DATA PROVIDED section start

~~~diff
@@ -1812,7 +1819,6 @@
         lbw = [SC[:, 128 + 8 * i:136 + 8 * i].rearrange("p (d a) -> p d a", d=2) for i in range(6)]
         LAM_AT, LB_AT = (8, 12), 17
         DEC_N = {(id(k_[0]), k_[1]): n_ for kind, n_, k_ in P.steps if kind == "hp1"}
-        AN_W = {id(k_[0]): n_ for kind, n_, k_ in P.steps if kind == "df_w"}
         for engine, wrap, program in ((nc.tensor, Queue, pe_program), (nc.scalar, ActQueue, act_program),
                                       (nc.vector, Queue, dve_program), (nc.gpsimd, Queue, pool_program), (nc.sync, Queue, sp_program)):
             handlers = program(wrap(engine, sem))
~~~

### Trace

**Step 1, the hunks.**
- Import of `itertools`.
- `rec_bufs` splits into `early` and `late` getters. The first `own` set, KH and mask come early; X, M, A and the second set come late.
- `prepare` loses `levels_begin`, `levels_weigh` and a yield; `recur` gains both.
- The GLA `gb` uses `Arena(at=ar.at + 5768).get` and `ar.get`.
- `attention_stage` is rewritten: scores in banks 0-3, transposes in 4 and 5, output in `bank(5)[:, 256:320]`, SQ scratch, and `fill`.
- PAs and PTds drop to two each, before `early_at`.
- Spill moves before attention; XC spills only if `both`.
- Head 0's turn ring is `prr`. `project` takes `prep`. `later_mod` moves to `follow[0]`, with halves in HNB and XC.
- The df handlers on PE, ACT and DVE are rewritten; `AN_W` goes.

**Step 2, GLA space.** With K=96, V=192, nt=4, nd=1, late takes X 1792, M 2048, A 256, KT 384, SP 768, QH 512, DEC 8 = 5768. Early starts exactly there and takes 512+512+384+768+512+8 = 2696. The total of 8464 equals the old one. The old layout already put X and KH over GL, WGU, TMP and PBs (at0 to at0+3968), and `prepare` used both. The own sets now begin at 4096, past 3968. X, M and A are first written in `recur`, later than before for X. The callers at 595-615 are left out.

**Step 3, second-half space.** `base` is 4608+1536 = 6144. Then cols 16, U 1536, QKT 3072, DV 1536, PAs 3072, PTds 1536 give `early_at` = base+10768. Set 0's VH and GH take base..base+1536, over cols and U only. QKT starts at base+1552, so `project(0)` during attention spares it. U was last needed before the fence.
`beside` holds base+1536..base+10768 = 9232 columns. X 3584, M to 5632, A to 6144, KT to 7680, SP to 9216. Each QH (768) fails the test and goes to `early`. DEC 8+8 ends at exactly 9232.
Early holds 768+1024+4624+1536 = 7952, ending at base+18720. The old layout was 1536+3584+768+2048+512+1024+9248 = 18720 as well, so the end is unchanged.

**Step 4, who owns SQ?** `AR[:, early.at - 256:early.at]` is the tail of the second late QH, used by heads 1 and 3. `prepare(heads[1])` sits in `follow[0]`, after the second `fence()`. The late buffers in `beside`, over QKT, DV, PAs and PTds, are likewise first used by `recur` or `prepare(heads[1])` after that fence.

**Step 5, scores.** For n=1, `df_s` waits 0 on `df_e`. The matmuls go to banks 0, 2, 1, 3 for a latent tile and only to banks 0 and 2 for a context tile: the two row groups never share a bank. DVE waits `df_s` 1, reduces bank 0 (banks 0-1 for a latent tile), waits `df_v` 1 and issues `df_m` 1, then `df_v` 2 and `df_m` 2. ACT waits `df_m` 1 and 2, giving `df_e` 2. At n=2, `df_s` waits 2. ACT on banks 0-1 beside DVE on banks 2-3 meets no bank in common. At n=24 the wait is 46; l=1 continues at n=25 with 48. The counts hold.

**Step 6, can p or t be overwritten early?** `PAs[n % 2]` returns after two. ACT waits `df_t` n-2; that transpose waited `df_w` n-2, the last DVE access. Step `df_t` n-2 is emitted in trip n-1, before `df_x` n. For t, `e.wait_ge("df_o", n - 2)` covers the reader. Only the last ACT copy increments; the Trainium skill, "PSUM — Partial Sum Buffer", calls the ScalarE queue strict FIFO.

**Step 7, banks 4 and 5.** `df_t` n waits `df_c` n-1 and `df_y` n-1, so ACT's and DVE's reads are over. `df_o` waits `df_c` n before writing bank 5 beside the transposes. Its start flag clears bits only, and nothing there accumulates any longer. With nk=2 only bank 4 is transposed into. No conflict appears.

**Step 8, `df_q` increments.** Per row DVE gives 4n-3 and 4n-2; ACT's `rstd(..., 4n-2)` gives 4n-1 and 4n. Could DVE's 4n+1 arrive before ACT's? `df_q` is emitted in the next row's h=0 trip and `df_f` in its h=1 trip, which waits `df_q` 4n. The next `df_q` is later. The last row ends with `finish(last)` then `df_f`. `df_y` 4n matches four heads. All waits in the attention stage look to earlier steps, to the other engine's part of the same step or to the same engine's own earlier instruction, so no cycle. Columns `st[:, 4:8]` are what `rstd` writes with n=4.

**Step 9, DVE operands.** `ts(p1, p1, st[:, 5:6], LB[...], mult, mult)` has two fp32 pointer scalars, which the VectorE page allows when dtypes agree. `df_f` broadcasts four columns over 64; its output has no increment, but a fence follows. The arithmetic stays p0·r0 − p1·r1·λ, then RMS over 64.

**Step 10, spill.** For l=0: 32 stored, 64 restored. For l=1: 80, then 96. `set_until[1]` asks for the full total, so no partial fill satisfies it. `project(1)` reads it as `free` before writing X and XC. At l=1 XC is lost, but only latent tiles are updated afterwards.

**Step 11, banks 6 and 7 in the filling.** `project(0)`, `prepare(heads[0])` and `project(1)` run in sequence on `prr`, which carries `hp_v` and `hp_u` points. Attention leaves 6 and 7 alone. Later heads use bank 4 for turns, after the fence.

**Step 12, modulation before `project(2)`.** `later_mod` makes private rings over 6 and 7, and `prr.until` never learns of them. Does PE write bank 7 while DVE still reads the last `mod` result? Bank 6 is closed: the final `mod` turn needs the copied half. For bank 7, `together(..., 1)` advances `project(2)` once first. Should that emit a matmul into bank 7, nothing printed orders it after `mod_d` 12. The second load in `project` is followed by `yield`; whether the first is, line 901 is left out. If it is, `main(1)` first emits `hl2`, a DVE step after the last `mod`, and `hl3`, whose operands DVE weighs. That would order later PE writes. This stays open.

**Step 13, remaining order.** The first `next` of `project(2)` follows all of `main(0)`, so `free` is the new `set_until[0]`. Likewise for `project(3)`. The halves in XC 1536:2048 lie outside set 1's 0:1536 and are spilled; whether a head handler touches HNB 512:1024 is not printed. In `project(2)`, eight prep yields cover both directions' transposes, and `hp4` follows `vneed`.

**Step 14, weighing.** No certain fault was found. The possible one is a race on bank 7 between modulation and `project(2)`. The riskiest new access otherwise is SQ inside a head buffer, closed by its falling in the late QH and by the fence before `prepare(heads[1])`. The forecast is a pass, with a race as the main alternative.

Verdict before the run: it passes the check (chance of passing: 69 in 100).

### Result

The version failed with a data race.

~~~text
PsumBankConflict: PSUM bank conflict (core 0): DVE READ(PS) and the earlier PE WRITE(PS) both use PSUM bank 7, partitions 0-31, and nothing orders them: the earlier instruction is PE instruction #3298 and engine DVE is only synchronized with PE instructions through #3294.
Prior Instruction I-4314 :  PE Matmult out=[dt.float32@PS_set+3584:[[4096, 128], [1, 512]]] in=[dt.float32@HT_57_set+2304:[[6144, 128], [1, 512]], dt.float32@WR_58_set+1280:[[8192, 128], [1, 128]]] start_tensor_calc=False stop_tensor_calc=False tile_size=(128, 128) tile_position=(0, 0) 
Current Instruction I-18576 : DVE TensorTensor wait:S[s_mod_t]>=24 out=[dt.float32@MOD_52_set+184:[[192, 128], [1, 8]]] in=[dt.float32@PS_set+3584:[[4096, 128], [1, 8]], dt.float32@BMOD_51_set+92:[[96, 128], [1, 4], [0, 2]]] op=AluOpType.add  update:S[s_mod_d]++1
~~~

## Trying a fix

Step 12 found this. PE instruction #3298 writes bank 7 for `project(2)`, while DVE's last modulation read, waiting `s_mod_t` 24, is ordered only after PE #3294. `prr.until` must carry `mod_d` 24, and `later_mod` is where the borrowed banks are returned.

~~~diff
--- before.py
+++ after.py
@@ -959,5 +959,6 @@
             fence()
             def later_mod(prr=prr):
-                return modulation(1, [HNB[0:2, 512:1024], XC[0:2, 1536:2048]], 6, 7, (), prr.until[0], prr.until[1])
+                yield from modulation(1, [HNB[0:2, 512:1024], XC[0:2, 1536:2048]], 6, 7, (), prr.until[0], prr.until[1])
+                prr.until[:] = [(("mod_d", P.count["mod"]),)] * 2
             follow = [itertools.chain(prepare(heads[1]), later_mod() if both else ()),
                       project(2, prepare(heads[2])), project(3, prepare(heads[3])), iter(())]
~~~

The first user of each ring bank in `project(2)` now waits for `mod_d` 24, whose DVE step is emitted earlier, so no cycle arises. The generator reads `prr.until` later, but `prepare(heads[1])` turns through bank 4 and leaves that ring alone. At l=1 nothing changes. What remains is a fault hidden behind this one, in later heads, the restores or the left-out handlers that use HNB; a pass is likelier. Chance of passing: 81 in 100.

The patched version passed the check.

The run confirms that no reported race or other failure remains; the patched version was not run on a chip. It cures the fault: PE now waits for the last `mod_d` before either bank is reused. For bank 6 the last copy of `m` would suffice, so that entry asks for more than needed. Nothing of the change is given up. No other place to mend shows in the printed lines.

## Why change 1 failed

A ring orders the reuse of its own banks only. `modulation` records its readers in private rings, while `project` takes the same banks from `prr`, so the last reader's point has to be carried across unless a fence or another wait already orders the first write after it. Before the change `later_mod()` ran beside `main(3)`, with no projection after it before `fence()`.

DATA PROVIDED section end

• EXERCISE DIRECTIONS:
Your answer should consist solely of the lines above from the line with "at exactly 9232." to the line with "The counts hold.", both included, reproduced exactly.

• ANSWER BOX:
`beside` holds base+1536..base+10768 = 9232 columns. X 3584, M to 5632, A to 6144, KT to 7680, SP to 9216. Each QH (768) fails the test and goes to `early`. DEC 8+8 ends at exactly 9232.
Early holds 768+1024+4624+1536 = 7952, ending at base+18720. The old layout was 1536+3584+768+2048+512+1024+9248 = 18720 as well, so the end is unchanged.

**Step 4, who owns SQ?** `AR[:, early.at - 256:early.at]` is the tail of the second late QH, used by heads 1 and 3. `prepare(heads[1])` sits in `follow[0]`, after the second `fence()`. The late buffers in `beside`, over QKT, DV, PAs and PTds, are likewise first used by `recur` or `prepare(heads[1])` after that fence.

**Step 5, scores.** For n=1, `df_s` waits 0 on `df_e`. The matmuls go to banks 0, 2, 1, 3 for a latent tile and only to banks 0 and 2 for a context tile: the two row groups never share a bank. DVE waits `df_s` 1, reduces bank 0 (banks 0-1 for a latent tile), waits `df_v` 1 and issues `df_m` 1, then `df_v` 2 and `df_m` 2. ACT waits `df_m` 1 and 2, giving `df_e` 2. At n=2, `df_s` waits 2. ACT on banks 0-1 beside DVE on banks 2-3 meets no bank in common. At n=24 the wait is 46; l=1 continues at n=25 with 48. The counts hold.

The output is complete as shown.